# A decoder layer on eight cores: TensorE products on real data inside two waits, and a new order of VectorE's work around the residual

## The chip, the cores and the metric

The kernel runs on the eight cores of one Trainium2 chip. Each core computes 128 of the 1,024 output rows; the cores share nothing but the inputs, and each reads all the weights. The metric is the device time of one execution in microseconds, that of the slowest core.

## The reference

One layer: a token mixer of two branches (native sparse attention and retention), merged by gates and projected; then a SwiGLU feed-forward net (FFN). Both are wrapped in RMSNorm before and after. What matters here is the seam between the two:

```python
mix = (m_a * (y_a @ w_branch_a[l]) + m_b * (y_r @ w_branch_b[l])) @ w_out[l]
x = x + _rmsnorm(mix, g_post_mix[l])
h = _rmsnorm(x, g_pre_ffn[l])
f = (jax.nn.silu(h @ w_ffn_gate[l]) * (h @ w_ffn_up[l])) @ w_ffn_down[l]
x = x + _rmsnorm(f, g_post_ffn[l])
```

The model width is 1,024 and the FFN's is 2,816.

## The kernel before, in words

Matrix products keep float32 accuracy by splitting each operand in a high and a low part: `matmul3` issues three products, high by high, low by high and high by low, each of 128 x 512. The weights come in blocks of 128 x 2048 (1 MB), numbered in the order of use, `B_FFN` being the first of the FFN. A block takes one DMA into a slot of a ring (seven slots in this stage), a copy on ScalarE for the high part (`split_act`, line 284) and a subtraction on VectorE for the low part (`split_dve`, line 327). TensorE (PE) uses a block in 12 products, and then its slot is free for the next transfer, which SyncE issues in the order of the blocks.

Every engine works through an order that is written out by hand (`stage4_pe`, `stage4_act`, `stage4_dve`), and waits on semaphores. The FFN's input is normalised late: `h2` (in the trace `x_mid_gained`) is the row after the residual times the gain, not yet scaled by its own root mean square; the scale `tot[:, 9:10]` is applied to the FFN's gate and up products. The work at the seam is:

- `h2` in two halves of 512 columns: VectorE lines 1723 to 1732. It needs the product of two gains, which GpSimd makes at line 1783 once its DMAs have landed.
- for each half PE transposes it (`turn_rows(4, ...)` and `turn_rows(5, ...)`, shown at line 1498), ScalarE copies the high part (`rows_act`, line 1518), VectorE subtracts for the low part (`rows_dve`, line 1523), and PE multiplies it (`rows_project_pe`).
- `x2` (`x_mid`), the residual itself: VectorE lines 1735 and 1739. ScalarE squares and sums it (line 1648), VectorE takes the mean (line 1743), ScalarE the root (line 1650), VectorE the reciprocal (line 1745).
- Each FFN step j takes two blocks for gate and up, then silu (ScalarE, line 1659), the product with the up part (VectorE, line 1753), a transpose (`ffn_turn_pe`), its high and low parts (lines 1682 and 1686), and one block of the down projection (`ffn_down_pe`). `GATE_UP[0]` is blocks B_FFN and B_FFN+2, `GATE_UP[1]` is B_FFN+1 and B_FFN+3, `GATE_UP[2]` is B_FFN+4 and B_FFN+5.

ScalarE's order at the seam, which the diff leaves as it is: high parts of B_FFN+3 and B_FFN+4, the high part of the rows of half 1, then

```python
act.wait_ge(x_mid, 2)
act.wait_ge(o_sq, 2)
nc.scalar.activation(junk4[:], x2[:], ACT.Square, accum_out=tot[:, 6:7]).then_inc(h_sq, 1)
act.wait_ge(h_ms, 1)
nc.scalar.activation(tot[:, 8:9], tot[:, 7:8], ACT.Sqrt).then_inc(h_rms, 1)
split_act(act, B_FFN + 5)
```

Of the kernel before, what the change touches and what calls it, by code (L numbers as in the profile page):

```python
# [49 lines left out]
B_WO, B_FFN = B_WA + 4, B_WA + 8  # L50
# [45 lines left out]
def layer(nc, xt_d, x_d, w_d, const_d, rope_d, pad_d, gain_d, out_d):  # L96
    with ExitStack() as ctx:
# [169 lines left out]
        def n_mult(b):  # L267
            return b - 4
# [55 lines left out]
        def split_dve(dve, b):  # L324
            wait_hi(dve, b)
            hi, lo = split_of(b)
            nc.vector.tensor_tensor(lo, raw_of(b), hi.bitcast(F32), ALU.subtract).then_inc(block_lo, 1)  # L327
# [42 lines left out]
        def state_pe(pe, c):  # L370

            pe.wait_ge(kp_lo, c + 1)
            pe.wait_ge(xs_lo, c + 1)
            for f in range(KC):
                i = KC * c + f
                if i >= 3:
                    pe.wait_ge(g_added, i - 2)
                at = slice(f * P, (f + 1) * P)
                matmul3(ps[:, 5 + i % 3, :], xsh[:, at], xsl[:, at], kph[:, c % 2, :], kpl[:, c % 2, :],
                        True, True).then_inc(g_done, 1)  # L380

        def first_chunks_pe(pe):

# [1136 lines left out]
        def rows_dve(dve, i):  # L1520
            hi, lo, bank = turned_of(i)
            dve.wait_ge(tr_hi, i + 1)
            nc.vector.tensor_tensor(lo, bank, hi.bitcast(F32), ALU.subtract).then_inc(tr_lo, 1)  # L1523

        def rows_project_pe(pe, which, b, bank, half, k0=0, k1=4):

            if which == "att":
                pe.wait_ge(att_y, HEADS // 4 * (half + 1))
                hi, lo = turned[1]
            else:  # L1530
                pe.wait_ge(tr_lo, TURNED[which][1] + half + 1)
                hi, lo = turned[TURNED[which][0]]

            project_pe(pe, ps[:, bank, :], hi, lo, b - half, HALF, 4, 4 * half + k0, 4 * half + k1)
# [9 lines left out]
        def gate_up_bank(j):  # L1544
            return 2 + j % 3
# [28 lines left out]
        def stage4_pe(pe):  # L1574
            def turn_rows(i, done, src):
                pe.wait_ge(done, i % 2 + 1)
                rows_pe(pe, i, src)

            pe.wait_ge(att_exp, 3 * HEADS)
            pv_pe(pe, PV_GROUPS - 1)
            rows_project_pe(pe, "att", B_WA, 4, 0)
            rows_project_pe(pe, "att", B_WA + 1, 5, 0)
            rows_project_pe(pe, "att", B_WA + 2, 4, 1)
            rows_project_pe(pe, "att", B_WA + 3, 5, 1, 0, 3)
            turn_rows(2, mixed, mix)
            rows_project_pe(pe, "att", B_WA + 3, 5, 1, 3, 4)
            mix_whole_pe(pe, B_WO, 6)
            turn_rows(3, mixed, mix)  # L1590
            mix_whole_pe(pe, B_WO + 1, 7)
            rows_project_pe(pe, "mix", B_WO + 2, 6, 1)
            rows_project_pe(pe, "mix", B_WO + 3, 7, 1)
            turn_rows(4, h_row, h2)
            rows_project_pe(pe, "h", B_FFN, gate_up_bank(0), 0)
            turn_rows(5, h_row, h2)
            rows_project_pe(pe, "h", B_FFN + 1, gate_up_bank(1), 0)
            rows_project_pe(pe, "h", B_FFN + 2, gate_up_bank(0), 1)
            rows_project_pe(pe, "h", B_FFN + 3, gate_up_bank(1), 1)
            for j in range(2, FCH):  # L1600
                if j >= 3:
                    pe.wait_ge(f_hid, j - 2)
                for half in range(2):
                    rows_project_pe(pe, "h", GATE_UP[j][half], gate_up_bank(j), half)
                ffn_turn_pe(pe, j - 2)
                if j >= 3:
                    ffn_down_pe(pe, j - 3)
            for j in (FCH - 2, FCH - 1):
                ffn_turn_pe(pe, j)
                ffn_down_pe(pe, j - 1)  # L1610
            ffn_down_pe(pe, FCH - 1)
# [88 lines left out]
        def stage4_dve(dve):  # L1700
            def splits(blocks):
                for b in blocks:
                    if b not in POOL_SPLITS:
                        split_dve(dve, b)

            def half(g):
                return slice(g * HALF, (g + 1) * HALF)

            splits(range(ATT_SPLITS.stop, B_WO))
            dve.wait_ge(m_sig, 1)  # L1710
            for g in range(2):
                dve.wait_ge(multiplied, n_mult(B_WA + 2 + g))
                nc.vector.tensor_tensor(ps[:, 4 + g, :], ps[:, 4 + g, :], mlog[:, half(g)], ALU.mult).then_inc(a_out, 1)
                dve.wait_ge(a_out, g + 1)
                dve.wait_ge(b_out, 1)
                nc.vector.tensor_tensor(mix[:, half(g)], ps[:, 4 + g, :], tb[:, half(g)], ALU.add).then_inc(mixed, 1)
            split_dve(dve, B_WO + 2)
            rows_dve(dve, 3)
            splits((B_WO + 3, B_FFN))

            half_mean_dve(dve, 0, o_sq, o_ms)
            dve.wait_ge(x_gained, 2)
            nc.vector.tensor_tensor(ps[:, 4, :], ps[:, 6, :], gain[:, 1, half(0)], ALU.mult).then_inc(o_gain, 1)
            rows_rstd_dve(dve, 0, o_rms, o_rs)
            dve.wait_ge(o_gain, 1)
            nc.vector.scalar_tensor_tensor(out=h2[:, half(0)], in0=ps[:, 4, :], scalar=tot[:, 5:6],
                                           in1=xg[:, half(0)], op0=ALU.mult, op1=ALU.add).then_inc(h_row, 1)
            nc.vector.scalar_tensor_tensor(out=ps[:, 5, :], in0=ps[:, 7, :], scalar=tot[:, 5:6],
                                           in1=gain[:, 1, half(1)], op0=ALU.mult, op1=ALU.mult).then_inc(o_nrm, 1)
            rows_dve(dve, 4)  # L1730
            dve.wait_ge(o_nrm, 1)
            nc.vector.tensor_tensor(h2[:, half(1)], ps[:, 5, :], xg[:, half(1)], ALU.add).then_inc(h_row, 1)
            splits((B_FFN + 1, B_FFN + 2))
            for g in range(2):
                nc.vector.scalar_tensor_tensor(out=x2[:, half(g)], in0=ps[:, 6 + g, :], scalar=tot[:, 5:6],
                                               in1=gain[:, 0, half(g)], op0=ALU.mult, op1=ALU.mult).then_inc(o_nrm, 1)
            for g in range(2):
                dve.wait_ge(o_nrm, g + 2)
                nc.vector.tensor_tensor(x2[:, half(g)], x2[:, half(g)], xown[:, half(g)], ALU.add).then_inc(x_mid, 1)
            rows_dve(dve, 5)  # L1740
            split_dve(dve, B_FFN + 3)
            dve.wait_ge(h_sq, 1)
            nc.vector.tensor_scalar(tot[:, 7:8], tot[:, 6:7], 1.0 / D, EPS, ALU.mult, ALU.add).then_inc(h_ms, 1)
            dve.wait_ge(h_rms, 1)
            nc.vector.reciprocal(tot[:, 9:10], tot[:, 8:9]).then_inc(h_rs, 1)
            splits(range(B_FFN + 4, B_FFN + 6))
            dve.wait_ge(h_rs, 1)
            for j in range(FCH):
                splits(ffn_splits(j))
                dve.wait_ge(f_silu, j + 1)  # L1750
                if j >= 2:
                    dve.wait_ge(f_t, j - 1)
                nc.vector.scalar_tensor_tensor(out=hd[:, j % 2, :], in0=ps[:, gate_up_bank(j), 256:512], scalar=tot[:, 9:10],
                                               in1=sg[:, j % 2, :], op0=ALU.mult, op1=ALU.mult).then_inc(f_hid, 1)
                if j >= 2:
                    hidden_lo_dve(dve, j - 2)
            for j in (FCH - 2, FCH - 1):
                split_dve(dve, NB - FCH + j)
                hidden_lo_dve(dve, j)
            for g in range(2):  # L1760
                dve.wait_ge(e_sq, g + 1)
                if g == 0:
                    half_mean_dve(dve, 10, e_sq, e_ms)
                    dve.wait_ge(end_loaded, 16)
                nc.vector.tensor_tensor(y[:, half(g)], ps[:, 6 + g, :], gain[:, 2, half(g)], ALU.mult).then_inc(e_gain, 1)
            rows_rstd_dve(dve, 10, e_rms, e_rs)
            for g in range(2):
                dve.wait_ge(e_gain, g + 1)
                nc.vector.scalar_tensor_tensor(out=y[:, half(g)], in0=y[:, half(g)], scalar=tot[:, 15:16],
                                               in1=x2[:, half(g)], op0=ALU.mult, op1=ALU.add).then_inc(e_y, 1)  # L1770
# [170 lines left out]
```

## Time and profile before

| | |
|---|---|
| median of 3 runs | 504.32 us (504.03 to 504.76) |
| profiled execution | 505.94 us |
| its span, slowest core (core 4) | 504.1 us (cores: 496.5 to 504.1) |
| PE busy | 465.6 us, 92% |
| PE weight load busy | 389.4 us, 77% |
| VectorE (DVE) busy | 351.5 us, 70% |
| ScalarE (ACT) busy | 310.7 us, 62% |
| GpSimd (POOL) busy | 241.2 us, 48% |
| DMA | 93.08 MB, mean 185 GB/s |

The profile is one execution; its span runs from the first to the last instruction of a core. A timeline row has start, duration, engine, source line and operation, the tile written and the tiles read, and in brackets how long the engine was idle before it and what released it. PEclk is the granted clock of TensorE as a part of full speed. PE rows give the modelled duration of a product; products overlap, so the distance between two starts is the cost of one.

#### PROBLEM TO SOLVE
Of the lines in the data, report each one containing the string "range".

#### RESULT
            for f in range(KC):
            for j in range(2, FCH):  # L1600
                for half in range(2):
            splits(range(ATT_SPLITS.stop, B_WO))
            for g in range(2):
            for g in range(2):
            for g in range(2):
            splits(range(B_FFN + 4, B_FFN + 6))
            for j in range(FCH):
            for g in range(2):  # L1760
            for g in range(2):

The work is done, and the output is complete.